--- WORK ITEM ---
Among the records, which lines hold the word "else"? Pick them out.

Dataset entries
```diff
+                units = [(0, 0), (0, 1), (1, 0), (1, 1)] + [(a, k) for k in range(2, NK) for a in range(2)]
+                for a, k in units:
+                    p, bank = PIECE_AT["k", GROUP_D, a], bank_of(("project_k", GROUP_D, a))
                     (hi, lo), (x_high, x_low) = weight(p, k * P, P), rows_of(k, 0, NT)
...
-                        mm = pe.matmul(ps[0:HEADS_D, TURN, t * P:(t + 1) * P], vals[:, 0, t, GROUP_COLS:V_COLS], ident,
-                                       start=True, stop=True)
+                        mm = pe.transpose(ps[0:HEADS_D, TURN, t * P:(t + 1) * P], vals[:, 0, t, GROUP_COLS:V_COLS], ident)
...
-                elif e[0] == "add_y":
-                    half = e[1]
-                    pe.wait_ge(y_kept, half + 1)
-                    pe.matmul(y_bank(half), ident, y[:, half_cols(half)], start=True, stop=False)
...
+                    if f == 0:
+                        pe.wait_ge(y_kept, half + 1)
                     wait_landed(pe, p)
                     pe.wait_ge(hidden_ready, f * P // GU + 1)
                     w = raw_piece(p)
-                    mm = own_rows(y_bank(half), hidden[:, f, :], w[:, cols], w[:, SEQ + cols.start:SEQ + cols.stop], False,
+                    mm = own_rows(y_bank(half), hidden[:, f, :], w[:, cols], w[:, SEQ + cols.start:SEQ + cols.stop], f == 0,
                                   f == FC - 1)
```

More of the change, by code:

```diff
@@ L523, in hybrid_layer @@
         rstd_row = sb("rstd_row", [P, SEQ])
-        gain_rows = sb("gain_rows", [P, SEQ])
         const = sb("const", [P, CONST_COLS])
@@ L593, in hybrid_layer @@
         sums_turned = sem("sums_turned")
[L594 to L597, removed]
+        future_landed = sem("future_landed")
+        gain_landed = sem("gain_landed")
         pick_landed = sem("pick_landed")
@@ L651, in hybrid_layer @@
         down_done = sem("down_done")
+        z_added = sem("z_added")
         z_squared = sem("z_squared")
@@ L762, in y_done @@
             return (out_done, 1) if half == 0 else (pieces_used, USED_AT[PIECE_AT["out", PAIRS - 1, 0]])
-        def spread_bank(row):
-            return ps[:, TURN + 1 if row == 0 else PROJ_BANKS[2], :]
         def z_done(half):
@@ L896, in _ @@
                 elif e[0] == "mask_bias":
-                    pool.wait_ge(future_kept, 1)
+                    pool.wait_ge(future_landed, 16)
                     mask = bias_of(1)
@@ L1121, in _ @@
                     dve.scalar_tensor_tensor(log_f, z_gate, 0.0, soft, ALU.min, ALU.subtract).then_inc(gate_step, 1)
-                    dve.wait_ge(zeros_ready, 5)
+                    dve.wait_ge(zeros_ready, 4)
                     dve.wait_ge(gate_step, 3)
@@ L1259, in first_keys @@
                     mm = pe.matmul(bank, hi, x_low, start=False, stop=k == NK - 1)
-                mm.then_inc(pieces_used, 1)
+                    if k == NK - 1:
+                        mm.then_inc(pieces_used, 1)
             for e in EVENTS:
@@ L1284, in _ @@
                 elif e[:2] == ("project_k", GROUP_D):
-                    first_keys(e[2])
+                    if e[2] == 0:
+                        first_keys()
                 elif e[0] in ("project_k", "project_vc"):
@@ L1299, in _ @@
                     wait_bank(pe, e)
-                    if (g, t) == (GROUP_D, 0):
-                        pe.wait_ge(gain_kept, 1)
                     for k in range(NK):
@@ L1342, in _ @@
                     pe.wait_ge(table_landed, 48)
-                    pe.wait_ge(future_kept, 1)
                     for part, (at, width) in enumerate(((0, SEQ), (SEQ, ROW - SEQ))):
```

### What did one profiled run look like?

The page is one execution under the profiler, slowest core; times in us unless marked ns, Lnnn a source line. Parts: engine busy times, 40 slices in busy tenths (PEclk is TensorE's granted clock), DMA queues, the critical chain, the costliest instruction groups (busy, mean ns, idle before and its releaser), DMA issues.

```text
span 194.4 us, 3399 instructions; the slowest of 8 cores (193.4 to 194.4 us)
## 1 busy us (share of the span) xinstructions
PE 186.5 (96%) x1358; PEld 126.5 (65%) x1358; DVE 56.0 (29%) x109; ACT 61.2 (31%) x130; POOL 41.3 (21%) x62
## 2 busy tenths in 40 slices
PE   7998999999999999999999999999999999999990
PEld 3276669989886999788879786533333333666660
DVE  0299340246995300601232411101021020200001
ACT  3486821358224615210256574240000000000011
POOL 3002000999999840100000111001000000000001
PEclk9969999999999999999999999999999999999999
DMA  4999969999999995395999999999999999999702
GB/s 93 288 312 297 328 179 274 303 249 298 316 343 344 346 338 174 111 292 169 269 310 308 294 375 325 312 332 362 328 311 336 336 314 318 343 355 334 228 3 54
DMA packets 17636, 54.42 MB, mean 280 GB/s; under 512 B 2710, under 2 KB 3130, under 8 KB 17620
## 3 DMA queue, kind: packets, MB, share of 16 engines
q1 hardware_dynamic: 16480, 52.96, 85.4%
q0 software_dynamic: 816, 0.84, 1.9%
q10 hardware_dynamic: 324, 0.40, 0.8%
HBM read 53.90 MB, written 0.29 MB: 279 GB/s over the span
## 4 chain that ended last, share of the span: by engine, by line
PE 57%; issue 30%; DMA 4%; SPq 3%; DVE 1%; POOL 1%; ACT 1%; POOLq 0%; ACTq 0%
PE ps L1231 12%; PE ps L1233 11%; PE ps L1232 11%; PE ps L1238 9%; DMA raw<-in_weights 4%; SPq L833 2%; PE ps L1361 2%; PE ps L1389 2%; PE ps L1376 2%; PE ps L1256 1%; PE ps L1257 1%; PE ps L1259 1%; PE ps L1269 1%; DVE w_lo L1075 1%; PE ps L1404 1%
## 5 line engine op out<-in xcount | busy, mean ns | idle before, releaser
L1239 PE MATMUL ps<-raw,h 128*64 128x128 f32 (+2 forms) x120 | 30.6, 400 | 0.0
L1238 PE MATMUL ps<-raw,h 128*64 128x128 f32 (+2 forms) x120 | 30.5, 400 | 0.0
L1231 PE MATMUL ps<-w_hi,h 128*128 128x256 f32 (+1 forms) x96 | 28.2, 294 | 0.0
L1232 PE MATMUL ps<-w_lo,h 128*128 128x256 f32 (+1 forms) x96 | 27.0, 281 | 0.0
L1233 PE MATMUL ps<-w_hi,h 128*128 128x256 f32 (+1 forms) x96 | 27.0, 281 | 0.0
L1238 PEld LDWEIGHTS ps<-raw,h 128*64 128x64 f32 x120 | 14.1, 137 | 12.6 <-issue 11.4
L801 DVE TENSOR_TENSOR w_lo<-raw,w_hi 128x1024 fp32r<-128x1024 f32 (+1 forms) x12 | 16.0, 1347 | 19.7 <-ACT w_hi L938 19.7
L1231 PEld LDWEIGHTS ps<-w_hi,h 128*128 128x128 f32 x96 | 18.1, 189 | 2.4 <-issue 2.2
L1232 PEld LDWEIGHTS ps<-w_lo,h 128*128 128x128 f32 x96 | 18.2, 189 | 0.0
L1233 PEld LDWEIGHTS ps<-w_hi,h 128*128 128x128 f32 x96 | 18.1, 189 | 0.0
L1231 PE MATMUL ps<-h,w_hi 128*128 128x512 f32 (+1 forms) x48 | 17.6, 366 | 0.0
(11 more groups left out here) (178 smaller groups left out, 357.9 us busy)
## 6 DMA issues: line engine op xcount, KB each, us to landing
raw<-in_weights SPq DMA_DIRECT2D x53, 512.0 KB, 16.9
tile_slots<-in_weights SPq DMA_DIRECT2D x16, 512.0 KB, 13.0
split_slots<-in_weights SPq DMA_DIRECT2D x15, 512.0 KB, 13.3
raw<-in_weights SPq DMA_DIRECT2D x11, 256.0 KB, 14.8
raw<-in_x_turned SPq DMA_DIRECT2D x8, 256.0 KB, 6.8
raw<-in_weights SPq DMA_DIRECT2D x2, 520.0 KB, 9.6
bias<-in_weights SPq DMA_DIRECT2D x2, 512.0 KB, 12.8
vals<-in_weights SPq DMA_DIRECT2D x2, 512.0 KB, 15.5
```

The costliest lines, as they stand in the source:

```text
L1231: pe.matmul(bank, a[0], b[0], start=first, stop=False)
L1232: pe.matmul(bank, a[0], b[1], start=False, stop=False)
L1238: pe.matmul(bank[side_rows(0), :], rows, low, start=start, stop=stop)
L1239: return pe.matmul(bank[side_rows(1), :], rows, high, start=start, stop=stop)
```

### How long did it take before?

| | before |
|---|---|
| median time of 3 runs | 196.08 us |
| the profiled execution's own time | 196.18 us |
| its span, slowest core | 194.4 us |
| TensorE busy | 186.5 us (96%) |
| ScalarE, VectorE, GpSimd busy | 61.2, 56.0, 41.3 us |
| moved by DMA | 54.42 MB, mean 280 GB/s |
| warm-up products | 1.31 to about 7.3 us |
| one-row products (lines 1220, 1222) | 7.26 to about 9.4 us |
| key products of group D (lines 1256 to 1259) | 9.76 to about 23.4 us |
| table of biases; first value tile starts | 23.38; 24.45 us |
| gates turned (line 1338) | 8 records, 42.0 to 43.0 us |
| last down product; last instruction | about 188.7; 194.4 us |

--- EXERCISE OUTPUT ---
             return (out_done, 1) if half == 0 else (pieces_used, USED_AT[PIECE_AT["out", PAIRS - 1, 0]])
-            return ps[:, TURN + 1 if row == 0 else PROJ_BANKS[2], :]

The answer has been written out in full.